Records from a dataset
═══

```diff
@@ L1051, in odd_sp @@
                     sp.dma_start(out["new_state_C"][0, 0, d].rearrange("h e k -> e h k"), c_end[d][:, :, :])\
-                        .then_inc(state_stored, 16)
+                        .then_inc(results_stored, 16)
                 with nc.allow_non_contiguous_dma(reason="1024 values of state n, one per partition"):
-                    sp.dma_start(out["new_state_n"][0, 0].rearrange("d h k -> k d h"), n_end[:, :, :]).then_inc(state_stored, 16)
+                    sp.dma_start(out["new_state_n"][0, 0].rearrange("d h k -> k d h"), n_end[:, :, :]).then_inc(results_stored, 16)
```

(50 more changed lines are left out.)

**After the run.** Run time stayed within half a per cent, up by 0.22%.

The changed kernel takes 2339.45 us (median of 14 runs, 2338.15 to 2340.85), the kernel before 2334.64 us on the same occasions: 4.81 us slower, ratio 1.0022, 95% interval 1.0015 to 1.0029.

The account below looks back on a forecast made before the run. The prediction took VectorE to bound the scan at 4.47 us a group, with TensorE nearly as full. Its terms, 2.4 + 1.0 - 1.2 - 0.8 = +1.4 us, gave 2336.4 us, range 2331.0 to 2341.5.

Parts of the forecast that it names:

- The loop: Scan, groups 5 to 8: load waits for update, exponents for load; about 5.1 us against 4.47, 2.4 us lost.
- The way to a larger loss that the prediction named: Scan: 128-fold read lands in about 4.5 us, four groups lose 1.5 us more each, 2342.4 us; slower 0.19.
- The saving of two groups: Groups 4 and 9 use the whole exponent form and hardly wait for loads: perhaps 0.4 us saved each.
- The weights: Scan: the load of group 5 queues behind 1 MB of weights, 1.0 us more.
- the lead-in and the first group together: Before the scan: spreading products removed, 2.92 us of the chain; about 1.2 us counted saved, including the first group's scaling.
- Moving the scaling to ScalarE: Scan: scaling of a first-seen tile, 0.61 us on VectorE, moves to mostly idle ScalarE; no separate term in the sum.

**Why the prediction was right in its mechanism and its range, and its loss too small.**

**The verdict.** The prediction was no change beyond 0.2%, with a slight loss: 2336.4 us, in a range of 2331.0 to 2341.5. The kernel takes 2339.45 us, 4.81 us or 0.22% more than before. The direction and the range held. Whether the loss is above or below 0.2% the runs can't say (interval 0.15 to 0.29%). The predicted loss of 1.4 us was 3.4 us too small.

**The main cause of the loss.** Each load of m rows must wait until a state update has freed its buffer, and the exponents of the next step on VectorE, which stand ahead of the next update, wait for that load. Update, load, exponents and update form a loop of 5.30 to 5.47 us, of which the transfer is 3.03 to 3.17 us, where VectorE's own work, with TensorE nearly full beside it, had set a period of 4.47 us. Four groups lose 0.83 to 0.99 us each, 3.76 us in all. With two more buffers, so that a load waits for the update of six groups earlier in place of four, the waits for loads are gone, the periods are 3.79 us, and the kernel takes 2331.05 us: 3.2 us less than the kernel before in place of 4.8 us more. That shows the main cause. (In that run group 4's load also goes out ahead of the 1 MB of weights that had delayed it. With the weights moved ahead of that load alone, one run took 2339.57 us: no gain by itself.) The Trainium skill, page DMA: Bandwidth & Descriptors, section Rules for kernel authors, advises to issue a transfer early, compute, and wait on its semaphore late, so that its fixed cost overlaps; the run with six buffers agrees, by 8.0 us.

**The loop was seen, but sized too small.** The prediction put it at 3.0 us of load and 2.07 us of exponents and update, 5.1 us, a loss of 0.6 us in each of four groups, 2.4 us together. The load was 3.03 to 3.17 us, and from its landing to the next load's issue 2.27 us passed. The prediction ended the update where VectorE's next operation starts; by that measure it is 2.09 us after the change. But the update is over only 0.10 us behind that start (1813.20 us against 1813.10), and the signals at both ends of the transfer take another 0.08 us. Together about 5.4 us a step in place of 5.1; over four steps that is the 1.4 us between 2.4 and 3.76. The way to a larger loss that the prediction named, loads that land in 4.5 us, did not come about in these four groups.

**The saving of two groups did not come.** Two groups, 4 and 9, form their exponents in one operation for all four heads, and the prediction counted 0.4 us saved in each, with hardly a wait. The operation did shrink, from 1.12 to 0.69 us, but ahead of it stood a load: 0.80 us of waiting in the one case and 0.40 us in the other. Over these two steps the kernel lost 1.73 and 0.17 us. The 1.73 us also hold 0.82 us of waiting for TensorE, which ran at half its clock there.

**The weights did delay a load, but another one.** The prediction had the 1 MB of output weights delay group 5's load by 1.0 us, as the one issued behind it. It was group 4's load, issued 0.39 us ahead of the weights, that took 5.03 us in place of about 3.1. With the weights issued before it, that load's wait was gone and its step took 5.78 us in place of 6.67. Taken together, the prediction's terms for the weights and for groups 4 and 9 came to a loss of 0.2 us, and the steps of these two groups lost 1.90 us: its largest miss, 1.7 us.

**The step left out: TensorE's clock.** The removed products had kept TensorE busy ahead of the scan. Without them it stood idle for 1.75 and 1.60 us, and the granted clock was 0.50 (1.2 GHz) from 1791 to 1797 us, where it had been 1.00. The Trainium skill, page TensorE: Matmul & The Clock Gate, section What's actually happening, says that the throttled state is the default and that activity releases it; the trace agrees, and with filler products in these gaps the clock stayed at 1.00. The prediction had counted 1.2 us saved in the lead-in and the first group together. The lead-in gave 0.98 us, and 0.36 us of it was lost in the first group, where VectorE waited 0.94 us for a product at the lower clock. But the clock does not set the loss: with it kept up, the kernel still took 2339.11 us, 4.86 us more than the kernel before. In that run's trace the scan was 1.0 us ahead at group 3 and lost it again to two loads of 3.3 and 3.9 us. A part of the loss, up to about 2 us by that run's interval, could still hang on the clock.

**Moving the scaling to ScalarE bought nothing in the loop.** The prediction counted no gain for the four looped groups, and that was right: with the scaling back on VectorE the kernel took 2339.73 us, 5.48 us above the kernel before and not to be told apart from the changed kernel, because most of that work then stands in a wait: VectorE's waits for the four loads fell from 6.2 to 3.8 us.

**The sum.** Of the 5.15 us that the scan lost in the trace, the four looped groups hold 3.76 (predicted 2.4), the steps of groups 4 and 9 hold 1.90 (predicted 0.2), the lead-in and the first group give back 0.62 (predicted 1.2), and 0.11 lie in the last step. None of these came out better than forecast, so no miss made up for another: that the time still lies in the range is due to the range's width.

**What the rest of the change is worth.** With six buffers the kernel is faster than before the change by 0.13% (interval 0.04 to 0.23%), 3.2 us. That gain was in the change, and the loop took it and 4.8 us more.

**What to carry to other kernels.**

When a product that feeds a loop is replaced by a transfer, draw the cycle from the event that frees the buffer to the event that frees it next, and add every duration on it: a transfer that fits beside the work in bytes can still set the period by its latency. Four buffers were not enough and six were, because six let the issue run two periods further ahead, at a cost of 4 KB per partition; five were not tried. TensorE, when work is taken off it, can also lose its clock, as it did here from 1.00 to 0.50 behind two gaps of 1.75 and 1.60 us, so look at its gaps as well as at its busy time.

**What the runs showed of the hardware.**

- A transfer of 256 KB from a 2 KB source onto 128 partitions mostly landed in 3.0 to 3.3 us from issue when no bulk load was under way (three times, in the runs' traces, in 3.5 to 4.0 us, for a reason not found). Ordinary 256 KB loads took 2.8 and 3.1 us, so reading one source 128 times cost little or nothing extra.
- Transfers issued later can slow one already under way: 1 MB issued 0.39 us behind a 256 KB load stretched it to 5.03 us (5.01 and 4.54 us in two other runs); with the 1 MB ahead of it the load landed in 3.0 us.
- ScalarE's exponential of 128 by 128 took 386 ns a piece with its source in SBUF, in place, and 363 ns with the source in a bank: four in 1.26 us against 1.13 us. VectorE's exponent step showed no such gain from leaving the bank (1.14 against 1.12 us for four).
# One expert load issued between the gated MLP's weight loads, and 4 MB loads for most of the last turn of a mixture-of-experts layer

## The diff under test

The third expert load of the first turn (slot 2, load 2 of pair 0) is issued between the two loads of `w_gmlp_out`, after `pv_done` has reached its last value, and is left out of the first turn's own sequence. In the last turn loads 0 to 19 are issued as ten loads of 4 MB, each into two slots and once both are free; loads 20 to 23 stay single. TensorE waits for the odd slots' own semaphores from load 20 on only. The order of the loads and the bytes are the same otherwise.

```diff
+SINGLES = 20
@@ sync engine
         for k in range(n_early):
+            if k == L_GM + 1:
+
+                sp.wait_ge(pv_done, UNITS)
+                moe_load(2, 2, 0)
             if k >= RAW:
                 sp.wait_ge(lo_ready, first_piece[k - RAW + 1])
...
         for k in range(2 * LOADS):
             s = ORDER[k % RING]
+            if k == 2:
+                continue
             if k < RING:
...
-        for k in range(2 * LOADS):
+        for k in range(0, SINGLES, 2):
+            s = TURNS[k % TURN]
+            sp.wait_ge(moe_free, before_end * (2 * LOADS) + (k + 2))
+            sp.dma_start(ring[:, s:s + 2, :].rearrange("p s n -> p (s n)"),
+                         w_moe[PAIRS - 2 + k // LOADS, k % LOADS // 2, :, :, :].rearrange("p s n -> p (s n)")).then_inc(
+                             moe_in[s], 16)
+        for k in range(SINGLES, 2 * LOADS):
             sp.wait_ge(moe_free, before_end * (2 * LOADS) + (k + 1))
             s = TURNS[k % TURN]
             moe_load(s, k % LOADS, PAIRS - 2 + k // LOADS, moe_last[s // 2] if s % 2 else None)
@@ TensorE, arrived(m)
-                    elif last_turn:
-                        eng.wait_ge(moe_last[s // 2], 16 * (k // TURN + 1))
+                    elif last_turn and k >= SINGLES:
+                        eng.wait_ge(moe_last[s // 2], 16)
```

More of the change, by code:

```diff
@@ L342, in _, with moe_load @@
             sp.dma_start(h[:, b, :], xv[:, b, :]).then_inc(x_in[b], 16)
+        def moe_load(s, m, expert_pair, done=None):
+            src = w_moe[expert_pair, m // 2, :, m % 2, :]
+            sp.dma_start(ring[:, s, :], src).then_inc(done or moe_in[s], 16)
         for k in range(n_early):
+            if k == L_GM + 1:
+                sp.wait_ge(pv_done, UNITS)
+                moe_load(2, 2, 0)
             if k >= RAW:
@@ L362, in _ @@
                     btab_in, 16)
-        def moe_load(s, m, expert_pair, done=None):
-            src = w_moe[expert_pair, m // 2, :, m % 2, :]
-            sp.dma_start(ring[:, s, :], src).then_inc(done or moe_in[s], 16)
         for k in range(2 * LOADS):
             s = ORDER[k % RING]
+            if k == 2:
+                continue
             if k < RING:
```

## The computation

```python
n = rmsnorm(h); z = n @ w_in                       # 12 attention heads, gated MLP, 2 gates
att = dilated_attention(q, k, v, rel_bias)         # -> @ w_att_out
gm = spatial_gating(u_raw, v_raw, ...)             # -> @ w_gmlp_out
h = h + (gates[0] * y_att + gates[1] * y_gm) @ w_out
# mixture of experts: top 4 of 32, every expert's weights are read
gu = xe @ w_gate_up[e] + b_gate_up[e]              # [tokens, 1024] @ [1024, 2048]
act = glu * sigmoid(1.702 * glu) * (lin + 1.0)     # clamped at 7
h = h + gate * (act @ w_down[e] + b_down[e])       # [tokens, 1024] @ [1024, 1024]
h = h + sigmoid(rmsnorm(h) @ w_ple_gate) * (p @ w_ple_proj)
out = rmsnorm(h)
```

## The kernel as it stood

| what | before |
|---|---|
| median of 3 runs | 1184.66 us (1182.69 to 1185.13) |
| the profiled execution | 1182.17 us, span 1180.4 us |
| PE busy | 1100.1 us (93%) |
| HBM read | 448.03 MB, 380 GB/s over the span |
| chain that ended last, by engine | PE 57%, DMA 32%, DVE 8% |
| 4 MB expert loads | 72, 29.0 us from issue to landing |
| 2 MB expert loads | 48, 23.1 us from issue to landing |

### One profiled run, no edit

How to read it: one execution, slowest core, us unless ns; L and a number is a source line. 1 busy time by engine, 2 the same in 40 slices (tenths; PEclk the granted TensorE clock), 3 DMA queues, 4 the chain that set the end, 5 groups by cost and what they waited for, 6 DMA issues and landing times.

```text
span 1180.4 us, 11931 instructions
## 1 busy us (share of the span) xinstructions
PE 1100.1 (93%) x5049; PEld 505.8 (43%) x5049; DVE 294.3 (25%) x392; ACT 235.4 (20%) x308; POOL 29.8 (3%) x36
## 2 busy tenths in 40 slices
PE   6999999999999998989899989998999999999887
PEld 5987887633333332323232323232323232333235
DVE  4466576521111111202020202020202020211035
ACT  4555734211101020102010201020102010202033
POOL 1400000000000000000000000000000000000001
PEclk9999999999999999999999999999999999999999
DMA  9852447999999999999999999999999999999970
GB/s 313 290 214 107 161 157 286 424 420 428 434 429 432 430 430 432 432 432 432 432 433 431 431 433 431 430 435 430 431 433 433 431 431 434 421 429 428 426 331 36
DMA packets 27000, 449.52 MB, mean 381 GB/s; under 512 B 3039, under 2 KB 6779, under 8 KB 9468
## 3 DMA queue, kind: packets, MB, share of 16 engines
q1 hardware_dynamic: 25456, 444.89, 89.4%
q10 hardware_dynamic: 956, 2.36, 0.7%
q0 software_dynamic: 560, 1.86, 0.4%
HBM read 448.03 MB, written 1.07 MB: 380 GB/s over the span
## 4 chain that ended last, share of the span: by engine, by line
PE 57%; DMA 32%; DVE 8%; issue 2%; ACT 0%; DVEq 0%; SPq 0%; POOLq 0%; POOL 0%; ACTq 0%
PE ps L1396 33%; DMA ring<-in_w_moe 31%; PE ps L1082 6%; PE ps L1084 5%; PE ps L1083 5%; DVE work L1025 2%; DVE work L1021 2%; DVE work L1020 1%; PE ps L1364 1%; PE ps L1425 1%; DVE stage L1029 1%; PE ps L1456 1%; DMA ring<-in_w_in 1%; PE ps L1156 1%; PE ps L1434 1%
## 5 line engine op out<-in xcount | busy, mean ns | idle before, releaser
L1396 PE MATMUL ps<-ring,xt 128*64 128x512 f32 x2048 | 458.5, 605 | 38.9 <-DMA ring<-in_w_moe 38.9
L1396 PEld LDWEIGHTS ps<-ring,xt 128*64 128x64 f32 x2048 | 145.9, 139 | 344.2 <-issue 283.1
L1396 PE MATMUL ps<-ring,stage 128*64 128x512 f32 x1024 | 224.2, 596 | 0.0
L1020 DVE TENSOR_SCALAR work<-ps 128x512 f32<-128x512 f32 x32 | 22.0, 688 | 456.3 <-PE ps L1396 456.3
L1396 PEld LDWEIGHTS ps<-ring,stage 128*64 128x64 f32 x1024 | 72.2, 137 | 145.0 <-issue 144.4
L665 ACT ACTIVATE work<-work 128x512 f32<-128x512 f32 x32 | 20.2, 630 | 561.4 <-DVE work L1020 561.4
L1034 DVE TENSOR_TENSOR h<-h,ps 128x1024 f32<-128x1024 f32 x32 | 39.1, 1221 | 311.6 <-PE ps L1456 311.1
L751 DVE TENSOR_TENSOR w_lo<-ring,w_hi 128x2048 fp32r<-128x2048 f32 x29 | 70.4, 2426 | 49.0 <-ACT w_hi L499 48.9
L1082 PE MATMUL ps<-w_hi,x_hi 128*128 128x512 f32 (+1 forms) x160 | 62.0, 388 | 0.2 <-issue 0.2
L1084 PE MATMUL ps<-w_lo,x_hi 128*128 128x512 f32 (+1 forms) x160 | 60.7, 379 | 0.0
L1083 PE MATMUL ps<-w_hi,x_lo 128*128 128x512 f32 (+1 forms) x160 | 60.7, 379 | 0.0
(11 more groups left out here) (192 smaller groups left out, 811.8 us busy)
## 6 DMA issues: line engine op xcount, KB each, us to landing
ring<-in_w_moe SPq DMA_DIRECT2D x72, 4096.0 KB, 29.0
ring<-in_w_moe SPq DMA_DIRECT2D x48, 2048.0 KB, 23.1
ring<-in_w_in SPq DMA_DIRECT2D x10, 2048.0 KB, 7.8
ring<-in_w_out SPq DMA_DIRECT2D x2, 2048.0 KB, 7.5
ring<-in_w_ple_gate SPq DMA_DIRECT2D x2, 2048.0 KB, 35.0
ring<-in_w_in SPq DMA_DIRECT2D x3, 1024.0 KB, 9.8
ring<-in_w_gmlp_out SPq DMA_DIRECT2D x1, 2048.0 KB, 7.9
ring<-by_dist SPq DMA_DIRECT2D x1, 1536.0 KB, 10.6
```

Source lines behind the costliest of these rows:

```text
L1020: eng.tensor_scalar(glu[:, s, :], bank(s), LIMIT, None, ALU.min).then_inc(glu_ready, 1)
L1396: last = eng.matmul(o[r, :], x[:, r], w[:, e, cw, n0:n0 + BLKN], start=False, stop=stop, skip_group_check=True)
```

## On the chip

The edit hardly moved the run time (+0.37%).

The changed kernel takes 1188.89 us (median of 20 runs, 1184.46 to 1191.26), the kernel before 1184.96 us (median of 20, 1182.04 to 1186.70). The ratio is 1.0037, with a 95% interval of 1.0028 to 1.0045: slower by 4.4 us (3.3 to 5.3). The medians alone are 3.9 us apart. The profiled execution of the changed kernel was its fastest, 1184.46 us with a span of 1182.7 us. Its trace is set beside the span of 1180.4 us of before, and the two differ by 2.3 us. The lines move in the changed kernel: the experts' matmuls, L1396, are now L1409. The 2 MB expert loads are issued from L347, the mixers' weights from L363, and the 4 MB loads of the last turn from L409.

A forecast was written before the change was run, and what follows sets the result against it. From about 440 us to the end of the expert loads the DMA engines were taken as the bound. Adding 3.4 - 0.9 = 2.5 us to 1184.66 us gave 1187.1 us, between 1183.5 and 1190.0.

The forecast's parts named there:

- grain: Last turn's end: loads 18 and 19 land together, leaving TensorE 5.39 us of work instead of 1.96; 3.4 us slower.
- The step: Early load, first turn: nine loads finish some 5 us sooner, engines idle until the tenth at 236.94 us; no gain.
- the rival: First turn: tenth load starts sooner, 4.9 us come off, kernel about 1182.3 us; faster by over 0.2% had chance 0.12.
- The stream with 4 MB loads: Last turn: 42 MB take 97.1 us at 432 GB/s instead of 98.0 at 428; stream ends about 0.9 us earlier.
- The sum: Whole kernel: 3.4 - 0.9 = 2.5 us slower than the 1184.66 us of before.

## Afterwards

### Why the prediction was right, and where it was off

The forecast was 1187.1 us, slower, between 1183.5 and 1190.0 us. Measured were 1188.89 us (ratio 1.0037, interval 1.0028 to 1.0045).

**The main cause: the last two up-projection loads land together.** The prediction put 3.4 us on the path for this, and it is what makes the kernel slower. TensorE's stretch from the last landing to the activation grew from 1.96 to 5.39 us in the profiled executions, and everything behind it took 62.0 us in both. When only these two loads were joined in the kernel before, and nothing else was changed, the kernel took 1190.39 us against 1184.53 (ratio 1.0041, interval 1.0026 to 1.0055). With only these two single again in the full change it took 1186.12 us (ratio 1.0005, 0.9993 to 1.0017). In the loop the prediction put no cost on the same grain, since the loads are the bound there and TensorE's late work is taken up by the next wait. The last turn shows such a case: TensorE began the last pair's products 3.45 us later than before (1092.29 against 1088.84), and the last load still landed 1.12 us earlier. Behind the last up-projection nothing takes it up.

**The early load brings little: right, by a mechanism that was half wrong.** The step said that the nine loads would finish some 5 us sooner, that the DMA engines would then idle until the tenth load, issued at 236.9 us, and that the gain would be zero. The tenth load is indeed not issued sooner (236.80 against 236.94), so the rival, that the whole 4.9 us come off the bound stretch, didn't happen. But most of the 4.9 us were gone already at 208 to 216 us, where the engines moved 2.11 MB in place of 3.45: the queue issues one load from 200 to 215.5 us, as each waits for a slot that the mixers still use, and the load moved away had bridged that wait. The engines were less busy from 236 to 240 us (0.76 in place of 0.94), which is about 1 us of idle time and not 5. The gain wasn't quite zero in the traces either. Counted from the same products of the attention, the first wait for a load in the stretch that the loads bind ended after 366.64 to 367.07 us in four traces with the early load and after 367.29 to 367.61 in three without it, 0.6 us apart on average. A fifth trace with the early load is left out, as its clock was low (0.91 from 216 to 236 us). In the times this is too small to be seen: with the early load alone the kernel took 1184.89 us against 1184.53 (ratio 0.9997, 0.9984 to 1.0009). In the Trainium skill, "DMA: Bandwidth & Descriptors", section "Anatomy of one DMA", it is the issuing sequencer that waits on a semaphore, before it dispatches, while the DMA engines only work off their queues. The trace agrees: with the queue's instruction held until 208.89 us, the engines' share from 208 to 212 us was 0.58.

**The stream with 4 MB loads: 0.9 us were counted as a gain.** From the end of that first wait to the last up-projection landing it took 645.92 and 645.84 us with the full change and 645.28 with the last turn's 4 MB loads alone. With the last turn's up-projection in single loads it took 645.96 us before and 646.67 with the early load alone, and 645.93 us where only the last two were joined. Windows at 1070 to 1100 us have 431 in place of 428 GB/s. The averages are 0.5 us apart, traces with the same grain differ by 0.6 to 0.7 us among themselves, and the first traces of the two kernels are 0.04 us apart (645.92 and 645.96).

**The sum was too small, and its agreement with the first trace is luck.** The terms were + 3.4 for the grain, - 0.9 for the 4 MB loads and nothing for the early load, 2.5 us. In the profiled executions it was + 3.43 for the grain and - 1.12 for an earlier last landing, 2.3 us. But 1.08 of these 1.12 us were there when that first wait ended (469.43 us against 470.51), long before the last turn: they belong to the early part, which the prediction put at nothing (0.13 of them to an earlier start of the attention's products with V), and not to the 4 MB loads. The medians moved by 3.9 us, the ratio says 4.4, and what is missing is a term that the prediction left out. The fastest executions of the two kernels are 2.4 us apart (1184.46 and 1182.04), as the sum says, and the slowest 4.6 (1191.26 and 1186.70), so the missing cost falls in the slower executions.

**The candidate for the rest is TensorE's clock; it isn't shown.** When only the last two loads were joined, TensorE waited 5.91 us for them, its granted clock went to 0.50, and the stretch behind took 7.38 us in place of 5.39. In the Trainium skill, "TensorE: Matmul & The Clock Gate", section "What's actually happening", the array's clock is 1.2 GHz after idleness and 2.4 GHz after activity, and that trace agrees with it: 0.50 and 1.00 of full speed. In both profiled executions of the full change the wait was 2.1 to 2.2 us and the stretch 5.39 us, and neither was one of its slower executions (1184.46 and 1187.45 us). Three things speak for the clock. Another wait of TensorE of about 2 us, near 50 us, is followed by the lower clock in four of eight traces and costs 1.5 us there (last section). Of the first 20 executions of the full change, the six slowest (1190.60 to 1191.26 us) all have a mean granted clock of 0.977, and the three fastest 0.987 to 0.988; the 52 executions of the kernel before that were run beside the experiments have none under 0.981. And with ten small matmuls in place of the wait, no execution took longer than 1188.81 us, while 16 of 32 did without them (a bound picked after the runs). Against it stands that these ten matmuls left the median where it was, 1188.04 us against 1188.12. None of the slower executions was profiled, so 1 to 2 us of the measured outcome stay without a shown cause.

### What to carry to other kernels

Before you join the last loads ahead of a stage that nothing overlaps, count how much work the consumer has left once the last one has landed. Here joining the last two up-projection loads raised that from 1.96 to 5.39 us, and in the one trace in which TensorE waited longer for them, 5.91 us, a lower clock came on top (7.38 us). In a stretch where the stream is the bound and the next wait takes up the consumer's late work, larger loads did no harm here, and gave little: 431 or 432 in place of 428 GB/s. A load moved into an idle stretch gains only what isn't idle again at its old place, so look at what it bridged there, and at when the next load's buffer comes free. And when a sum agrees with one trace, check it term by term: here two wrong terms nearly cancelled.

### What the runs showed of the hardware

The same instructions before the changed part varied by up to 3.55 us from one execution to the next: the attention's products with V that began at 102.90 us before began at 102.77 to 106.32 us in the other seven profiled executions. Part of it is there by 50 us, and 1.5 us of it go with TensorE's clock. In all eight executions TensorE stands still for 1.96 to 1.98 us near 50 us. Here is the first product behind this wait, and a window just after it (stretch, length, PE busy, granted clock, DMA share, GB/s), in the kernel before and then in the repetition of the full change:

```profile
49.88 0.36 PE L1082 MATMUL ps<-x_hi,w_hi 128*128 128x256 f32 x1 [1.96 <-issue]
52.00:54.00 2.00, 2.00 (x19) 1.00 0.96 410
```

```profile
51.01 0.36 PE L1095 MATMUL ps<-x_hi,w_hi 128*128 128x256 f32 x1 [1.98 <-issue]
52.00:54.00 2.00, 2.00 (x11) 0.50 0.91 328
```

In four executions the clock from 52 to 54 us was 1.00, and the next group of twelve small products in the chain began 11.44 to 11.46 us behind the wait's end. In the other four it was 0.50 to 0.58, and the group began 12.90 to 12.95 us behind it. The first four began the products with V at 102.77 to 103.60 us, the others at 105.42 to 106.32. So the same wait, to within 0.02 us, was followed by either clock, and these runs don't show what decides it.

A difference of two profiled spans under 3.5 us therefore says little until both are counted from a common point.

═══

Your instructions: The answer must consist solely of the lines from the first line of the data to the line holding "Parts of the", each given again exactly.

Exercise solution:
```diff
@@ L1051, in odd_sp @@
                     sp.dma_start(out["new_state_C"][0, 0, d].rearrange("h e k -> e h k"), c_end[d][:, :, :])\
-                        .then_inc(state_stored, 16)
+                        .then_inc(results_stored, 16)
                 with nc.allow_non_contiguous_dma(reason="1024 values of state n, one per partition"):
-                    sp.dma_start(out["new_state_n"][0, 0].rearrange("d h k -> k d h"), n_end[:, :, :]).then_inc(state_stored, 16)
+                    sp.dma_start(out["new_state_n"][0, 0].rearrange("d h k -> k d h"), n_end[:, :, :]).then_inc(results_stored, 16)
```

(50 more changed lines are left out.)

**After the run.** Run time stayed within half a per cent, up by 0.22%.

The changed kernel takes 2339.45 us (median of 14 runs, 2338.15 to 2340.85), the kernel before 2334.64 us on the same occasions: 4.81 us slower, ratio 1.0022, 95% interval 1.0015 to 1.0029.

The account below looks back on a forecast made before the run. The prediction took VectorE to bound the scan at 4.47 us a group, with TensorE nearly as full. Its terms, 2.4 + 1.0 - 1.2 - 0.8 = +1.4 us, gave 2336.4 us, range 2331.0 to 2341.5.

Parts of the forecast that it names:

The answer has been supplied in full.